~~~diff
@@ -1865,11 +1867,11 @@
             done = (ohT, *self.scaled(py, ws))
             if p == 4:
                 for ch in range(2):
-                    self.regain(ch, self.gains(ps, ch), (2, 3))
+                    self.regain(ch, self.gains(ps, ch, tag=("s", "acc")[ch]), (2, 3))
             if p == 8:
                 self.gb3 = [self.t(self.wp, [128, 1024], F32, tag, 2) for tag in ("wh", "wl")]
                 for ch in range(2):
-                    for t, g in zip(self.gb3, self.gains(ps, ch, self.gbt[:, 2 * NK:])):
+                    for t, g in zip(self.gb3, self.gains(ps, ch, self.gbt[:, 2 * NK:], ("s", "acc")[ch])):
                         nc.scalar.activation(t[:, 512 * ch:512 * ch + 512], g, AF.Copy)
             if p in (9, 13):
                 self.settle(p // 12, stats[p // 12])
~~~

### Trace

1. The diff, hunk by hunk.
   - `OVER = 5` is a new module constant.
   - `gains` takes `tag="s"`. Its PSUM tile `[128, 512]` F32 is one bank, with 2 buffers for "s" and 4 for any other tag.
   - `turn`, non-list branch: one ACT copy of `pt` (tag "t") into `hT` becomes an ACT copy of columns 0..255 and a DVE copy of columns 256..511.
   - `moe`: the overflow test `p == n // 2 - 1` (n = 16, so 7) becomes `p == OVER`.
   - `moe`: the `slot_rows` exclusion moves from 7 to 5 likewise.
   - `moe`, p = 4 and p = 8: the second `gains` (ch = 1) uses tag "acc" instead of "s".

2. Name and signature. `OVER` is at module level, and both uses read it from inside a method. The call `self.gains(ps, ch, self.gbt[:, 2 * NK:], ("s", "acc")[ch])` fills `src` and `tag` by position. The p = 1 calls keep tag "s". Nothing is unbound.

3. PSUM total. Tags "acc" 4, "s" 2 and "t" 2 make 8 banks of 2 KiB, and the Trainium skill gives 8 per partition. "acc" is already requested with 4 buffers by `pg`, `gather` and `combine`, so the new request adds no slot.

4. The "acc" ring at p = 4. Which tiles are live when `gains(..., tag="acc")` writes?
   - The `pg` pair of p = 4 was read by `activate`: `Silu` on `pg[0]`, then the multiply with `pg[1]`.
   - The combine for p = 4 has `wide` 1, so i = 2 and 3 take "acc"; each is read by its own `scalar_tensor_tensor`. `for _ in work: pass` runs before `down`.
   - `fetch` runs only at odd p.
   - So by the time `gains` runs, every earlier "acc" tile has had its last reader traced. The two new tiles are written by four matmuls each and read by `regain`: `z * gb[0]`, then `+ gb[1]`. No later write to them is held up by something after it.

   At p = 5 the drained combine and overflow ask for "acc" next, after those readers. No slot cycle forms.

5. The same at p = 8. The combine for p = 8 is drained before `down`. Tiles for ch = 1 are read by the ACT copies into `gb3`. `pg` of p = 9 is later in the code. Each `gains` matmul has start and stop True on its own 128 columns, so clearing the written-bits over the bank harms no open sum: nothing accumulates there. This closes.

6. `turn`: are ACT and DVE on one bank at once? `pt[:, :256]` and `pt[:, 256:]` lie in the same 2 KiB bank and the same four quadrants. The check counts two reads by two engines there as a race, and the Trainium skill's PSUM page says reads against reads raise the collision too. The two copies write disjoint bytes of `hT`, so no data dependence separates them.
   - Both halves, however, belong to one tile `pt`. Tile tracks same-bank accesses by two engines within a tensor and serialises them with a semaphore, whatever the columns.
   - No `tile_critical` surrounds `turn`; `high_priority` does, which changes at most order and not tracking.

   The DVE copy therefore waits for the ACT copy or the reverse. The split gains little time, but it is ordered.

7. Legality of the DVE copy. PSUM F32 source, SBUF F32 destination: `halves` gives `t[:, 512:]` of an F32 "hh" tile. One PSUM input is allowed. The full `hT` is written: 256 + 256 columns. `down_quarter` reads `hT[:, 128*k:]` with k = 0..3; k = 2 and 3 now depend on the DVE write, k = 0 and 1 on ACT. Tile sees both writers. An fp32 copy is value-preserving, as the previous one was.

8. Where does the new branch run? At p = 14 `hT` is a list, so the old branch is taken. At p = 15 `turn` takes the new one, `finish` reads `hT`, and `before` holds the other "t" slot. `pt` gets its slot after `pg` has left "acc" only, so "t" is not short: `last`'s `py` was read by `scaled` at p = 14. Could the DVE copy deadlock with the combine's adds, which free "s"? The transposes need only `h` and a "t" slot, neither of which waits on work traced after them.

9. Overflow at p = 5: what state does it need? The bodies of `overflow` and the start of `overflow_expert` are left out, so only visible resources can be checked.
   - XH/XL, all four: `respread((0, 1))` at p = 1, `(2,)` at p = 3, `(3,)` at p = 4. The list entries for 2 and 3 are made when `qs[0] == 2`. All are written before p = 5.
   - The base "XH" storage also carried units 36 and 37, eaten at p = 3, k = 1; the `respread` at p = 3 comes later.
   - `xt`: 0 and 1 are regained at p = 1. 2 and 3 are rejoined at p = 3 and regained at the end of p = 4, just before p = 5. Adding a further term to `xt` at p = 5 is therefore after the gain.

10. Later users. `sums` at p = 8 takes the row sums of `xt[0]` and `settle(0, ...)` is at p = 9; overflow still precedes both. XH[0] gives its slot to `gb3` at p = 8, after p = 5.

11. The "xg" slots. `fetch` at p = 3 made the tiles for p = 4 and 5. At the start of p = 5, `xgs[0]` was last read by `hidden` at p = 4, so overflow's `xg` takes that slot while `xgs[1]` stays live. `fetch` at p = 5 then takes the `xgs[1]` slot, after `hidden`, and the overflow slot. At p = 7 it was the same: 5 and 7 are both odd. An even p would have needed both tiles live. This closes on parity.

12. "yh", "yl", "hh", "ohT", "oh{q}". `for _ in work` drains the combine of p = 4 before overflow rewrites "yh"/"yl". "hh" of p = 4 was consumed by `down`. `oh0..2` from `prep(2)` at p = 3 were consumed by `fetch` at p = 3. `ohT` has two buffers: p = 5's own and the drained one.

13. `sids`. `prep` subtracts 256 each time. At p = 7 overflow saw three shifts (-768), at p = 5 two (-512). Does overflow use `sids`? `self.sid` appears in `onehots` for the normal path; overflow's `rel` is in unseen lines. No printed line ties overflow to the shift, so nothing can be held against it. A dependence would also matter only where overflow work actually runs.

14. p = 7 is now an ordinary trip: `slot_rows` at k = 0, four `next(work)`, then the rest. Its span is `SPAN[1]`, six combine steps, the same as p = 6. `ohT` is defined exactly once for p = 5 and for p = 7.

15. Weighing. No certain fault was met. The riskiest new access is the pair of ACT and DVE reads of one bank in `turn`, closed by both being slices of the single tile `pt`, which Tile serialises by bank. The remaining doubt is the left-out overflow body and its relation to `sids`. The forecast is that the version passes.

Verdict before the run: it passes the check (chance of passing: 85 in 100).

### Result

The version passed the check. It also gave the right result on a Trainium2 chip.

* * * * * * * * *

EXERCISE DETAILS →
For this exercise, write out all of the data exactly.

RESULT FOR THIS EXERCISE →
~~~diff
@@ -1865,11 +1867,11 @@
             done = (ohT, *self.scaled(py, ws))
             if p == 4:
                 for ch in range(2):
-                    self.regain(ch, self.gains(ps, ch), (2, 3))
+                    self.regain(ch, self.gains(ps, ch, tag=("s", "acc")[ch]), (2, 3))
             if p == 8:
                 self.gb3 = [self.t(self.wp, [128, 1024], F32, tag, 2) for tag in ("wh", "wl")]
                 for ch in range(2):
-                    for t, g in zip(self.gb3, self.gains(ps, ch, self.gbt[:, 2 * NK:])):
+                    for t, g in zip(self.gb3, self.gains(ps, ch, self.gbt[:, 2 * NK:], ("s", "acc")[ch])):
                         nc.scalar.activation(t[:, 512 * ch:512 * ch + 512], g, AF.Copy)
             if p in (9, 13):
                 self.settle(p // 12, stats[p // 12])
~~~

### Trace

1. The diff, hunk by hunk.
   - `OVER = 5` is a new module constant.
   - `gains` takes `tag="s"`. Its PSUM tile `[128, 512]` F32 is one bank, with 2 buffers for "s" and 4 for any other tag.
   - `turn`, non-list branch: one ACT copy of `pt` (tag "t") into `hT` becomes an ACT copy of columns 0..255 and a DVE copy of columns 256..511.
   - `moe`: the overflow test `p == n // 2 - 1` (n = 16, so 7) becomes `p == OVER`.
   - `moe`: the `slot_rows` exclusion moves from 7 to 5 likewise.
   - `moe`, p = 4 and p = 8: the second `gains` (ch = 1) uses tag "acc" instead of "s".

2. Name and signature. `OVER` is at module level, and both uses read it from inside a method. The call `self.gains(ps, ch, self.gbt[:, 2 * NK:], ("s", "acc")[ch])` fills `src` and `tag` by position. The p = 1 calls keep tag "s". Nothing is unbound.

3. PSUM total. Tags "acc" 4, "s" 2 and "t" 2 make 8 banks of 2 KiB, and the Trainium skill gives 8 per partition. "acc" is already requested with 4 buffers by `pg`, `gather` and `combine`, so the new request adds no slot.

4. The "acc" ring at p = 4. Which tiles are live when `gains(..., tag="acc")` writes?
   - The `pg` pair of p = 4 was read by `activate`: `Silu` on `pg[0]`, then the multiply with `pg[1]`.
   - The combine for p = 4 has `wide` 1, so i = 2 and 3 take "acc"; each is read by its own `scalar_tensor_tensor`. `for _ in work: pass` runs before `down`.
   - `fetch` runs only at odd p.
   - So by the time `gains` runs, every earlier "acc" tile has had its last reader traced. The two new tiles are written by four matmuls each and read by `regain`: `z * gb[0]`, then `+ gb[1]`. No later write to them is held up by something after it.

   At p = 5 the drained combine and overflow ask for "acc" next, after those readers. No slot cycle forms.

5. The same at p = 8. The combine for p = 8 is drained before `down`. Tiles for ch = 1 are read by the ACT copies into `gb3`. `pg` of p = 9 is later in the code. Each `gains` matmul has start and stop True on its own 128 columns, so clearing the written-bits over the bank harms no open sum: nothing accumulates there. This closes.

6. `turn`: are ACT and DVE on one bank at once? `pt[:, :256]` and `pt[:, 256:]` lie in the same 2 KiB bank and the same four quadrants. The check counts two reads by two engines there as a race, and the Trainium skill's PSUM page says reads against reads raise the collision too. The two copies write disjoint bytes of `hT`, so no data dependence separates them.
   - Both halves, however, belong to one tile `pt`. Tile tracks same-bank accesses by two engines within a tensor and serialises them with a semaphore, whatever the columns.
   - No `tile_critical` surrounds `turn`; `high_priority` does, which changes at most order and not tracking.

   The DVE copy therefore waits for the ACT copy or the reverse. The split gains little time, but it is ordered.

7. Legality of the DVE copy. PSUM F32 source, SBUF F32 destination: `halves` gives `t[:, 512:]` of an F32 "hh" tile. One PSUM input is allowed. The full `hT` is written: 256 + 256 columns. `down_quarter` reads `hT[:, 128*k:]` with k = 0..3; k = 2 and 3 now depend on the DVE write, k = 0 and 1 on ACT. Tile sees both writers. An fp32 copy is value-preserving, as the previous one was.

8. Where does the new branch run? At p = 14 `hT` is a list, so the old branch is taken. At p = 15 `turn` takes the new one, `finish` reads `hT`, and `before` holds the other "t" slot. `pt` gets its slot after `pg` has left "acc" only, so "t" is not short: `last`'s `py` was read by `scaled` at p = 14. Could the DVE copy deadlock with the combine's adds, which free "s"? The transposes need only `h` and a "t" slot, neither of which waits on work traced after them.

9. Overflow at p = 5: what state does it need? The bodies of `overflow` and the start of `overflow_expert` are left out, so only visible resources can be checked.
   - XH/XL, all four: `respread((0, 1))` at p = 1, `(2,)` at p = 3, `(3,)` at p = 4. The list entries for 2 and 3 are made when `qs[0] == 2`. All are written before p = 5.
   - The base "XH" storage also carried units 36 and 37, eaten at p = 3, k = 1; the `respread` at p = 3 comes later.
   - `xt`: 0 and 1 are regained at p = 1. 2 and 3 are rejoined at p = 3 and regained at the end of p = 4, just before p = 5. Adding a further term to `xt` at p = 5 is therefore after the gain.

10. Later users. `sums` at p = 8 takes the row sums of `xt[0]` and `settle(0, ...)` is at p = 9; overflow still precedes both. XH[0] gives its slot to `gb3` at p = 8, after p = 5.

11. The "xg" slots. `fetch` at p = 3 made the tiles for p = 4 and 5. At the start of p = 5, `xgs[0]` was last read by `hidden` at p = 4, so overflow's `xg` takes that slot while `xgs[1]` stays live. `fetch` at p = 5 then takes the `xgs[1]` slot, after `hidden`, and the overflow slot. At p = 7 it was the same: 5 and 7 are both odd. An even p would have needed both tiles live. This closes on parity.

12. "yh", "yl", "hh", "ohT", "oh{q}". `for _ in work` drains the combine of p = 4 before overflow rewrites "yh"/"yl". "hh" of p = 4 was consumed by `down`. `oh0..2` from `prep(2)` at p = 3 were consumed by `fetch` at p = 3. `ohT` has two buffers: p = 5's own and the drained one.

13. `sids`. `prep` subtracts 256 each time. At p = 7 overflow saw three shifts (-768), at p = 5 two (-512). Does overflow use `sids`? `self.sid` appears in `onehots` for the normal path; overflow's `rel` is in unseen lines. No printed line ties overflow to the shift, so nothing can be held against it. A dependence would also matter only where overflow work actually runs.

14. p = 7 is now an ordinary trip: `slot_rows` at k = 0, four `next(work)`, then the rest. Its span is `SPAN[1]`, six combine steps, the same as p = 6. `ohT` is defined exactly once for p = 5 and for p = 7.

15. Weighing. No certain fault was met. The riskiest new access is the pair of ACT and DVE reads of one bank in `turn`, closed by both being slices of the single tile `pt`, which Tile serialises by bank. The remaining doubt is the left-out overflow body and its relation to `sids`. The forecast is that the version passes.

Verdict before the run: it passes the check (chance of passing: 85 in 100).

### Result

The version passed the check. It also gave the right result on a Trainium2 chip.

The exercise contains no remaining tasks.